What you are asked to do →
Using the listing below, please gather every line containing the word "jobs".

-------- Records to use

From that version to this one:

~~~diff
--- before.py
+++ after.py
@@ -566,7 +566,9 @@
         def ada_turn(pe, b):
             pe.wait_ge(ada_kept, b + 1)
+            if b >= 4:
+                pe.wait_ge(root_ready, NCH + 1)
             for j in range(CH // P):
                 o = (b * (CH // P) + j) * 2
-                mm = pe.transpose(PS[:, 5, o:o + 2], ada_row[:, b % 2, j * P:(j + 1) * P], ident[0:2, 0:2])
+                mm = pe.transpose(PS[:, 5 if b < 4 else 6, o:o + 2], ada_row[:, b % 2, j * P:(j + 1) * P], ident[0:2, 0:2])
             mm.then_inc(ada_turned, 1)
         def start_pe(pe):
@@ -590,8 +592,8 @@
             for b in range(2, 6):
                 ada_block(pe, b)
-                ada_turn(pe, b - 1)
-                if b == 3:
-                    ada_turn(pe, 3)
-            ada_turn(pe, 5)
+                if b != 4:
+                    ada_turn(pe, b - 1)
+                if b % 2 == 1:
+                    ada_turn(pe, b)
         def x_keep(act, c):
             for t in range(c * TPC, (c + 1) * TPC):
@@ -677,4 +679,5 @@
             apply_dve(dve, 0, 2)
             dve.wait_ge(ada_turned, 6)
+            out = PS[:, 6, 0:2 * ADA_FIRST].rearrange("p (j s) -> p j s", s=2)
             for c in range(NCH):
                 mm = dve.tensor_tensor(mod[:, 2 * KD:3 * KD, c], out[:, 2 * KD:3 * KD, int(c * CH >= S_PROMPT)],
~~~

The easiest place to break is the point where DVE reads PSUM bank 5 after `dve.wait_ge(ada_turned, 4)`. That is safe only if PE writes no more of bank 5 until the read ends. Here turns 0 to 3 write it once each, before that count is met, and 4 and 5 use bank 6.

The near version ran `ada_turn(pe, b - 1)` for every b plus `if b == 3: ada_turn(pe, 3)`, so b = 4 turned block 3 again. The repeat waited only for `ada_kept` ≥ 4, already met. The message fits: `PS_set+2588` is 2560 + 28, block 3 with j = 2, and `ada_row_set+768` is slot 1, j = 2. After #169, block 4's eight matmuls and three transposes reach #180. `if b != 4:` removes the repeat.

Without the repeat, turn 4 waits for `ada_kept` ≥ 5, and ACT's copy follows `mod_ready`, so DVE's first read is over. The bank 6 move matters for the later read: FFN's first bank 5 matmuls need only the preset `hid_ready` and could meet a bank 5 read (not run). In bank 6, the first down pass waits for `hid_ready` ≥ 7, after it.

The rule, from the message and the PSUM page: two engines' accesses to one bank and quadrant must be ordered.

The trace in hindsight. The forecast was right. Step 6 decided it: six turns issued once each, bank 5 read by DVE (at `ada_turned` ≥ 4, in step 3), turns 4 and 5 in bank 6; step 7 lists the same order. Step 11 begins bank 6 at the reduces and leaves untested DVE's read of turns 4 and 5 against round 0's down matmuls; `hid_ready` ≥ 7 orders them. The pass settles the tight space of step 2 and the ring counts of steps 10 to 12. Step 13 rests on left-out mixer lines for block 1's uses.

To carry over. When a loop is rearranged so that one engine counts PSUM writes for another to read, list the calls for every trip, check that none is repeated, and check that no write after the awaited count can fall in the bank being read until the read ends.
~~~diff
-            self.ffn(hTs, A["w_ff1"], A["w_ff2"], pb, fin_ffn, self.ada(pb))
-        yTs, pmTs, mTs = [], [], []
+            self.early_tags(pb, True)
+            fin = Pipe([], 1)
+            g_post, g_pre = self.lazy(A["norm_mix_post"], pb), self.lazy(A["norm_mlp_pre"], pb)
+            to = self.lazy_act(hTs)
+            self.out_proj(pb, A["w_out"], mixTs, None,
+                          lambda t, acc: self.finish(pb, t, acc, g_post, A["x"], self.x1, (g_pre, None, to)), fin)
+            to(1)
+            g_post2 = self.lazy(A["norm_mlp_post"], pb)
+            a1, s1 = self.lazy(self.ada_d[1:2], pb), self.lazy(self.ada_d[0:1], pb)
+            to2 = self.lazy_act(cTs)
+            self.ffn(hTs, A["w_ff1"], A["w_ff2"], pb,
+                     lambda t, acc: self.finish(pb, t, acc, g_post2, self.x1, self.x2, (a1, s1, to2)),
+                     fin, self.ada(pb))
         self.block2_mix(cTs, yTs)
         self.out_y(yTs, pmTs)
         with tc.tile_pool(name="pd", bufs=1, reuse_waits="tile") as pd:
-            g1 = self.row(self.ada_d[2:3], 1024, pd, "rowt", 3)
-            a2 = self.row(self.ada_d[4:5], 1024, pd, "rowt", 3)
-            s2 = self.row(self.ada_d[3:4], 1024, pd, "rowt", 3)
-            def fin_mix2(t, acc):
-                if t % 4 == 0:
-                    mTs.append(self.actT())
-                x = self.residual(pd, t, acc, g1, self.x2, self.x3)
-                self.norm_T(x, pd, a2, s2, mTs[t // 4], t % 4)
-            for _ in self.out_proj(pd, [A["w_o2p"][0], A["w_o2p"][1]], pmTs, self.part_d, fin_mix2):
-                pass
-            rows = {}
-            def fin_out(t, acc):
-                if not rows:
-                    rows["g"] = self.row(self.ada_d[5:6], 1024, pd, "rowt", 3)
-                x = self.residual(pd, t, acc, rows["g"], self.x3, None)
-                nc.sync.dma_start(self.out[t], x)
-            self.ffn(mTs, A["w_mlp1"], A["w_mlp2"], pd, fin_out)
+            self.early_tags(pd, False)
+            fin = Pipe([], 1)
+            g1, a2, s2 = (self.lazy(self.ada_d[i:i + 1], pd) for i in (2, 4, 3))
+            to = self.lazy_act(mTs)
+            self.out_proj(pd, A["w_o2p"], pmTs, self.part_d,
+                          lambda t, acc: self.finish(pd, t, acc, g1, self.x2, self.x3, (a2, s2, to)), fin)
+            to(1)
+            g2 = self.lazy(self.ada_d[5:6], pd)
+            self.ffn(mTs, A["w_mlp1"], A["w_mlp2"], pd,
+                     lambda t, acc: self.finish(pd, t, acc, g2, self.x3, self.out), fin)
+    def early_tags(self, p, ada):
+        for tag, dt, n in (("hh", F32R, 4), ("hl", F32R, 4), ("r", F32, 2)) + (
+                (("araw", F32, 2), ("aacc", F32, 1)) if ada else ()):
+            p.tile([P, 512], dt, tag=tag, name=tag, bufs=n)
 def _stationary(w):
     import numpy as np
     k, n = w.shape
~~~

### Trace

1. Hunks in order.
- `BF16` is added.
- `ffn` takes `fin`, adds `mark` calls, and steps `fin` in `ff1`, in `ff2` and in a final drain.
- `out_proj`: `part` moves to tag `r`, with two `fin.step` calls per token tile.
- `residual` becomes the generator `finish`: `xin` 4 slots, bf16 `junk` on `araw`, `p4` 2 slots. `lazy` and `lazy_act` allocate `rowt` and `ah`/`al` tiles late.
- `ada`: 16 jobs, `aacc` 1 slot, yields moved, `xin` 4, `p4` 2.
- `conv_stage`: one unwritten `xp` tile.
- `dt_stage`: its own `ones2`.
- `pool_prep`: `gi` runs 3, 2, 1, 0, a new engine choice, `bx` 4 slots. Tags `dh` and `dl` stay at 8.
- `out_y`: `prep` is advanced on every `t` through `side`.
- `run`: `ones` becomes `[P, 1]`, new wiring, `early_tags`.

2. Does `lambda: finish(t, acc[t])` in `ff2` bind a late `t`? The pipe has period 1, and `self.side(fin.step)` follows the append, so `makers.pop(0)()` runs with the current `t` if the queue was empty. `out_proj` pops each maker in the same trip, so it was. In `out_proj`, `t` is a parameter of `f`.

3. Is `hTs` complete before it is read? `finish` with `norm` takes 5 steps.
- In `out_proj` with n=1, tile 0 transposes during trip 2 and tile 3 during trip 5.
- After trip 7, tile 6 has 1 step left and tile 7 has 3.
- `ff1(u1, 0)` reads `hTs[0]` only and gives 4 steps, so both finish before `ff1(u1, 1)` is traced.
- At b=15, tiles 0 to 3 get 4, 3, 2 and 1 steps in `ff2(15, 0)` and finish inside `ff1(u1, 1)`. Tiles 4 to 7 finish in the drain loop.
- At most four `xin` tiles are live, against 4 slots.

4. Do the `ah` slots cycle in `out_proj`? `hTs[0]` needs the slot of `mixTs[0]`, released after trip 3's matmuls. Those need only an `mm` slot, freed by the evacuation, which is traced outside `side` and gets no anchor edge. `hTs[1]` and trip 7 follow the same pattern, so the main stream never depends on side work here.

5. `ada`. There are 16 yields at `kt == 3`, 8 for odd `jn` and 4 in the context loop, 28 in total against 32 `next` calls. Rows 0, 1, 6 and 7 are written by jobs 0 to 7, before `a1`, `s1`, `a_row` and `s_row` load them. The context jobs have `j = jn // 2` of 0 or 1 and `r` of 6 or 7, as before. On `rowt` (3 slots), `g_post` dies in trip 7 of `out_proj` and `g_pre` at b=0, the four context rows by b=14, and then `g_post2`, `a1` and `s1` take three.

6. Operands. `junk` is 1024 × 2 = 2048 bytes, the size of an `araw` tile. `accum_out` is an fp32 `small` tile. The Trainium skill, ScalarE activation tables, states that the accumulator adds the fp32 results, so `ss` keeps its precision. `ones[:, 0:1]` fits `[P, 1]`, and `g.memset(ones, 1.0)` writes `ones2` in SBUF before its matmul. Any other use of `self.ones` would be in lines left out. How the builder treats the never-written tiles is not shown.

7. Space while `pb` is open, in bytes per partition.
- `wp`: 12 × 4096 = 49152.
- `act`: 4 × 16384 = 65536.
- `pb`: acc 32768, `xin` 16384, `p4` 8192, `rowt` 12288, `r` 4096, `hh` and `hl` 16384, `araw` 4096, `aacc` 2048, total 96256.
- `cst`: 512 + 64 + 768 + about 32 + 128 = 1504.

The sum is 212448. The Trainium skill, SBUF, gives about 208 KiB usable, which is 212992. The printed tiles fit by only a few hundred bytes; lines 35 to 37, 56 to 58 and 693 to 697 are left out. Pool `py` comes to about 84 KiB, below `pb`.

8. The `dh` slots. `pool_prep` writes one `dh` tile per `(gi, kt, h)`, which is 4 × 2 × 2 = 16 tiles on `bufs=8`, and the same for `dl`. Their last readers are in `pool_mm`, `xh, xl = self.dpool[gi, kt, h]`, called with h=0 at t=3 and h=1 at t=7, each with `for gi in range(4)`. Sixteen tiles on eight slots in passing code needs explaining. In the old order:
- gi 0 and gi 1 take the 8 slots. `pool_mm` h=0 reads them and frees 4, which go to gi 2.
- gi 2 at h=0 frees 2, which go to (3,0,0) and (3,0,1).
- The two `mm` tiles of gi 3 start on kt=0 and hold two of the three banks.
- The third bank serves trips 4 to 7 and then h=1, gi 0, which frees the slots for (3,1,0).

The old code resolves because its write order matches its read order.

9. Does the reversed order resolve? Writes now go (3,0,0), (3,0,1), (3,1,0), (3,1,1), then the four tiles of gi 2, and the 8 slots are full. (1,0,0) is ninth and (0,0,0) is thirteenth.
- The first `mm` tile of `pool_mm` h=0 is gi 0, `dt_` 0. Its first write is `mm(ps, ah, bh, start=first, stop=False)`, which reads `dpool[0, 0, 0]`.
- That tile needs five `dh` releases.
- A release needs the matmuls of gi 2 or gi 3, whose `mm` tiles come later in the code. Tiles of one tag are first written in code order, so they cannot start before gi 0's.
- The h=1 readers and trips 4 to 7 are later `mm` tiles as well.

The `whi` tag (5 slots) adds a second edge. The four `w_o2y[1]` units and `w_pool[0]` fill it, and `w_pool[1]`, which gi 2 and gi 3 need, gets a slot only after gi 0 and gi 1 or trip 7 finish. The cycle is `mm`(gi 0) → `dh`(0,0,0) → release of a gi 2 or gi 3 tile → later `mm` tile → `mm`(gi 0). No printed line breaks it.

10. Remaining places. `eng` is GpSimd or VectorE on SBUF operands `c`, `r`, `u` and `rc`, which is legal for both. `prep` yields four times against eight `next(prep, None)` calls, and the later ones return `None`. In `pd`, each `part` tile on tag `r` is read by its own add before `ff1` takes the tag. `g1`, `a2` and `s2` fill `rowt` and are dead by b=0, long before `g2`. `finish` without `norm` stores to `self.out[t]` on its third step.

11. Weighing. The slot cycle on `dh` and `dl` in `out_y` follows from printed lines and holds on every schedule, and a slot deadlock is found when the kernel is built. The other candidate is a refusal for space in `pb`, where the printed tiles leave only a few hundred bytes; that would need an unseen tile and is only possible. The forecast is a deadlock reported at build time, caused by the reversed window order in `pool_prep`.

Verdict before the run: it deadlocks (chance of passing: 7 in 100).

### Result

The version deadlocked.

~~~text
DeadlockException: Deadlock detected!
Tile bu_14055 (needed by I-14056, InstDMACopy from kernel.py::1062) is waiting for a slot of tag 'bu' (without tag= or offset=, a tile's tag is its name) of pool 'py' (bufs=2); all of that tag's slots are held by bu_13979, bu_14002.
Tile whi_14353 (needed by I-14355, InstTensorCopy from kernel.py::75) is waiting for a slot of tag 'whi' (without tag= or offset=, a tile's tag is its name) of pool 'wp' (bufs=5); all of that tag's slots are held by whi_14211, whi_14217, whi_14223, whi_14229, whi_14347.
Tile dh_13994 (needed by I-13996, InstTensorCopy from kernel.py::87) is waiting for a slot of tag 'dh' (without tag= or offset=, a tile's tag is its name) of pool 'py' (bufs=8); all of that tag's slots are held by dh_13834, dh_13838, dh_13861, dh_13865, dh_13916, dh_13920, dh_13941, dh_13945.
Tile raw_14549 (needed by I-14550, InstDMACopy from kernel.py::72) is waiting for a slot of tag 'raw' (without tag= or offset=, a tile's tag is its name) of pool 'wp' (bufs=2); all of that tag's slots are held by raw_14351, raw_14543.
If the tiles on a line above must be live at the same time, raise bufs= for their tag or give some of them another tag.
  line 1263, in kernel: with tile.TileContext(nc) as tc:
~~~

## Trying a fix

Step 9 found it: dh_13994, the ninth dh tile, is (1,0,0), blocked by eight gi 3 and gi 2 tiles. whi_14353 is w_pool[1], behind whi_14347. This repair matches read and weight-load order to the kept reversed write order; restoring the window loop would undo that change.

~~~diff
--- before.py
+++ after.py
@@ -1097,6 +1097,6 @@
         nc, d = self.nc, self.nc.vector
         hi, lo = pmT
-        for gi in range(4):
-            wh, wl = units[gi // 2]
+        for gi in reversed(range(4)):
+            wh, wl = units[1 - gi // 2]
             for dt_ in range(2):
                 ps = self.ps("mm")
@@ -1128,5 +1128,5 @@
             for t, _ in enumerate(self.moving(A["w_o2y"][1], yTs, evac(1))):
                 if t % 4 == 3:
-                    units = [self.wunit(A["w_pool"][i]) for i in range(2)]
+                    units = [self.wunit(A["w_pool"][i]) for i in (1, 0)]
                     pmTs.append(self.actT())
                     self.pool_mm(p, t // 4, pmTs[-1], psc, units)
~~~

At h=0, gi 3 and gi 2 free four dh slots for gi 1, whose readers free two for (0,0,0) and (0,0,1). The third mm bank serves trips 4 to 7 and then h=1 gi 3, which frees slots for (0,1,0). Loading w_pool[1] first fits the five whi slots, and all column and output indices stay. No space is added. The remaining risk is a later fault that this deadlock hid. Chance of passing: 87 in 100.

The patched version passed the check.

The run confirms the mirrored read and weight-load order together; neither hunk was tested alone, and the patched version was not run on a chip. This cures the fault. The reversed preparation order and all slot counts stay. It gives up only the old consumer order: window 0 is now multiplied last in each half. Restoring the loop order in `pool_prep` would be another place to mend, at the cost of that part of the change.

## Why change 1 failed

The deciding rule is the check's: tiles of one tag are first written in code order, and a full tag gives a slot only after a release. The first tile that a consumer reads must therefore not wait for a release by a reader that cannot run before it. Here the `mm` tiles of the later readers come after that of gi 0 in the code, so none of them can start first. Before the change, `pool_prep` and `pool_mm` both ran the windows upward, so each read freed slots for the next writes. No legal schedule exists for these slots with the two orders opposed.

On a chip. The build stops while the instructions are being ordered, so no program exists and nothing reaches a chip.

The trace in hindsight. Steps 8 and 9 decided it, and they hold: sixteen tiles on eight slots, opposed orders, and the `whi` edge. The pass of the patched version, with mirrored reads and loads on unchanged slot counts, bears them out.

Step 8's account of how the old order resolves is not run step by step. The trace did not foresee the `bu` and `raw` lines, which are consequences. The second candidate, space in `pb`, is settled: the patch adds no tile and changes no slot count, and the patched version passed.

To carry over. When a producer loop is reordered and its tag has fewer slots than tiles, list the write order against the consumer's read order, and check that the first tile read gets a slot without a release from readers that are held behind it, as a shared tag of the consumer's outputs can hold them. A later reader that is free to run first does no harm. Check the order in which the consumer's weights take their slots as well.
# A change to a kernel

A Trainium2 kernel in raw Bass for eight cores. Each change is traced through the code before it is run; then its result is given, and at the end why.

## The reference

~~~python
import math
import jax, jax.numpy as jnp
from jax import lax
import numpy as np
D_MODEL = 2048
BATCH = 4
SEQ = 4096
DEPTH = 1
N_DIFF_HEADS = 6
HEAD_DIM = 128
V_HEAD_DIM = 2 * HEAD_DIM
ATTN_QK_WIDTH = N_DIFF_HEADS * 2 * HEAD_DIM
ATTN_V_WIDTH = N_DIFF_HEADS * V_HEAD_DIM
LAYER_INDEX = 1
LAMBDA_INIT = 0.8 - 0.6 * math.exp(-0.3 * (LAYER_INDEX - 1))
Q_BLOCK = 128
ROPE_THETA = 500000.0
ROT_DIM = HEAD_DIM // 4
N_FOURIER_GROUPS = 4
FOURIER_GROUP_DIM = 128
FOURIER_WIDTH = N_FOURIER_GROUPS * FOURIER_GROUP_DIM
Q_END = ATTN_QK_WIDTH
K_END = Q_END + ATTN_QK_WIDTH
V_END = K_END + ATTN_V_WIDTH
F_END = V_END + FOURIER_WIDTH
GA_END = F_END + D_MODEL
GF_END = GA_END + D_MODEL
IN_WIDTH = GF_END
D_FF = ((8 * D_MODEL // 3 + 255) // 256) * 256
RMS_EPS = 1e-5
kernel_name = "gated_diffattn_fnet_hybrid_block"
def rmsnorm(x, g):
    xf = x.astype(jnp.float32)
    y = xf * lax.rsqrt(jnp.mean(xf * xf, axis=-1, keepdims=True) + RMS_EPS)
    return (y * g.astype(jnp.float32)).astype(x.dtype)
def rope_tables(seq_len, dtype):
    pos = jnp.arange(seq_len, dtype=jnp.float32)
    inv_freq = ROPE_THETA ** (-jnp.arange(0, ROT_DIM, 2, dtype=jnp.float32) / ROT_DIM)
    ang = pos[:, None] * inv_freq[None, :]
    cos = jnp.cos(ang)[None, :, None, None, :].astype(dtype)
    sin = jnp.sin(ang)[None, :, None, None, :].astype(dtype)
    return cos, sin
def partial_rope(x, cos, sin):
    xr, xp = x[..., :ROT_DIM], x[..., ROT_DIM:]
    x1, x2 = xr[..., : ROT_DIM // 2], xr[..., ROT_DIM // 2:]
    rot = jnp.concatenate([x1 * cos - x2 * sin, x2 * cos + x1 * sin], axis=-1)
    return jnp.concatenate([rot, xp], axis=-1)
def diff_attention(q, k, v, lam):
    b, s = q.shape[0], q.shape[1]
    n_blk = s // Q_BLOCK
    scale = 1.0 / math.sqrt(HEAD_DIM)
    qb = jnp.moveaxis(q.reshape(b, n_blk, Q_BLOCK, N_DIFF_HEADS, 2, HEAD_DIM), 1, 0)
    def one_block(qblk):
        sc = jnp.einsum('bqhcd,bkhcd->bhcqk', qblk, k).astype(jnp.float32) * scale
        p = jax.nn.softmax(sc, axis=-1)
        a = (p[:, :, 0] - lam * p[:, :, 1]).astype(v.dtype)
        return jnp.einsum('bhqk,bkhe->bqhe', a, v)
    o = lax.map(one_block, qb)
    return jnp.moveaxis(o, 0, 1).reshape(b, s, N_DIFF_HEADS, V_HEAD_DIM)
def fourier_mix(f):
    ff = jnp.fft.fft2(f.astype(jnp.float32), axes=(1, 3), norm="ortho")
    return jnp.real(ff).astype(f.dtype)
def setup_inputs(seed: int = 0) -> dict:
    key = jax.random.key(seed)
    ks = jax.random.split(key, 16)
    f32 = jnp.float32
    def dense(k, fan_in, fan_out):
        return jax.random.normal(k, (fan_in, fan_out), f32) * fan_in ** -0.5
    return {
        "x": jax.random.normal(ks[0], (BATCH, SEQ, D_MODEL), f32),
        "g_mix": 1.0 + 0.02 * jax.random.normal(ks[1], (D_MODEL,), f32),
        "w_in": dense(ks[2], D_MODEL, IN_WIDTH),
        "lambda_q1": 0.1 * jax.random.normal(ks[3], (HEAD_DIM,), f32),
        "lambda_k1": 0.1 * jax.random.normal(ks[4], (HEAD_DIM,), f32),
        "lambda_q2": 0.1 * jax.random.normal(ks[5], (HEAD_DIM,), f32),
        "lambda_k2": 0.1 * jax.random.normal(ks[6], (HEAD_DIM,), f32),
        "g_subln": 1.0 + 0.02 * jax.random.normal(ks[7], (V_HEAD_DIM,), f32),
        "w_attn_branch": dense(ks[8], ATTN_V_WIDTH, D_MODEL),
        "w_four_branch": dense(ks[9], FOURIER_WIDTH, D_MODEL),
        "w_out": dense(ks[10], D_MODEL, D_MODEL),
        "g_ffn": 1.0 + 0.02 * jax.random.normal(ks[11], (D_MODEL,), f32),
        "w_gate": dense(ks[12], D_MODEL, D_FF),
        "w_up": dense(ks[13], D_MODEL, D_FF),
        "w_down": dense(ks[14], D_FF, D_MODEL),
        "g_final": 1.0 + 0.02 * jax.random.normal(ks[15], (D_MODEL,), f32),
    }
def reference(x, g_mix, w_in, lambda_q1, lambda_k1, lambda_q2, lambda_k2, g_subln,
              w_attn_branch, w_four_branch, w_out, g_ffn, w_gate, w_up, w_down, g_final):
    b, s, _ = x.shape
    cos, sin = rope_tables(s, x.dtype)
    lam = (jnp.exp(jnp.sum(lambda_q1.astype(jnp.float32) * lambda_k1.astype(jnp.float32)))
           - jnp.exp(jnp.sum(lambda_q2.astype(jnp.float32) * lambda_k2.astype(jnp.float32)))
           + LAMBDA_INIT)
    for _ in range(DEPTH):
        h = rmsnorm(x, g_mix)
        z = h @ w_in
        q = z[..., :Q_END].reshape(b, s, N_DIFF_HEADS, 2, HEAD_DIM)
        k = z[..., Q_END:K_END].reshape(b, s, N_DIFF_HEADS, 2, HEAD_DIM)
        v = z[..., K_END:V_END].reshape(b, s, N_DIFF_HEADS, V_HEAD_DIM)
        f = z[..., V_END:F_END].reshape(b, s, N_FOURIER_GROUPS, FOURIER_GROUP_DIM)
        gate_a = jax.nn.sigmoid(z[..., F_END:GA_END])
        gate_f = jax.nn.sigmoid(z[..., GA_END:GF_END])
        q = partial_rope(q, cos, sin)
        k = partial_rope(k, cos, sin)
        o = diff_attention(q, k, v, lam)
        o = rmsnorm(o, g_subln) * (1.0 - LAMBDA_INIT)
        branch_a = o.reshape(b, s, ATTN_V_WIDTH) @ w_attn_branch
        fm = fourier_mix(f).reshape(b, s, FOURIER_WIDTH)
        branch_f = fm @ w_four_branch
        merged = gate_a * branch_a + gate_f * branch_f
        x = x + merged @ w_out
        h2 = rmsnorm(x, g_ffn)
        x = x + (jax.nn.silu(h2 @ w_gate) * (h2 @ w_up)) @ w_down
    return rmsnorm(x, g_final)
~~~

----------------

Written reply →
- `ada`: 16 jobs, `aacc` 1 slot, yields moved, `xin` 4, `p4` 2.
5. `ada`. There are 16 yields at `kt == 3`, 8 for odd `jn` and 4 in the context loop, 28 in total against 32 `next` calls. Rows 0, 1, 6 and 7 are written by jobs 0 to 7, before `a1`, `s1`, `a_row` and `s_row` load them. The context jobs have `j = jn // 2` of 0 or 1 and `r` of 6 or 7, as before. On `rowt` (3 slots), `g_post` dies in trip 7 of `out_proj` and `g_pre` at b=0, the four context rows by b=14, and then `g_post2`, `a1` and `s1` take three.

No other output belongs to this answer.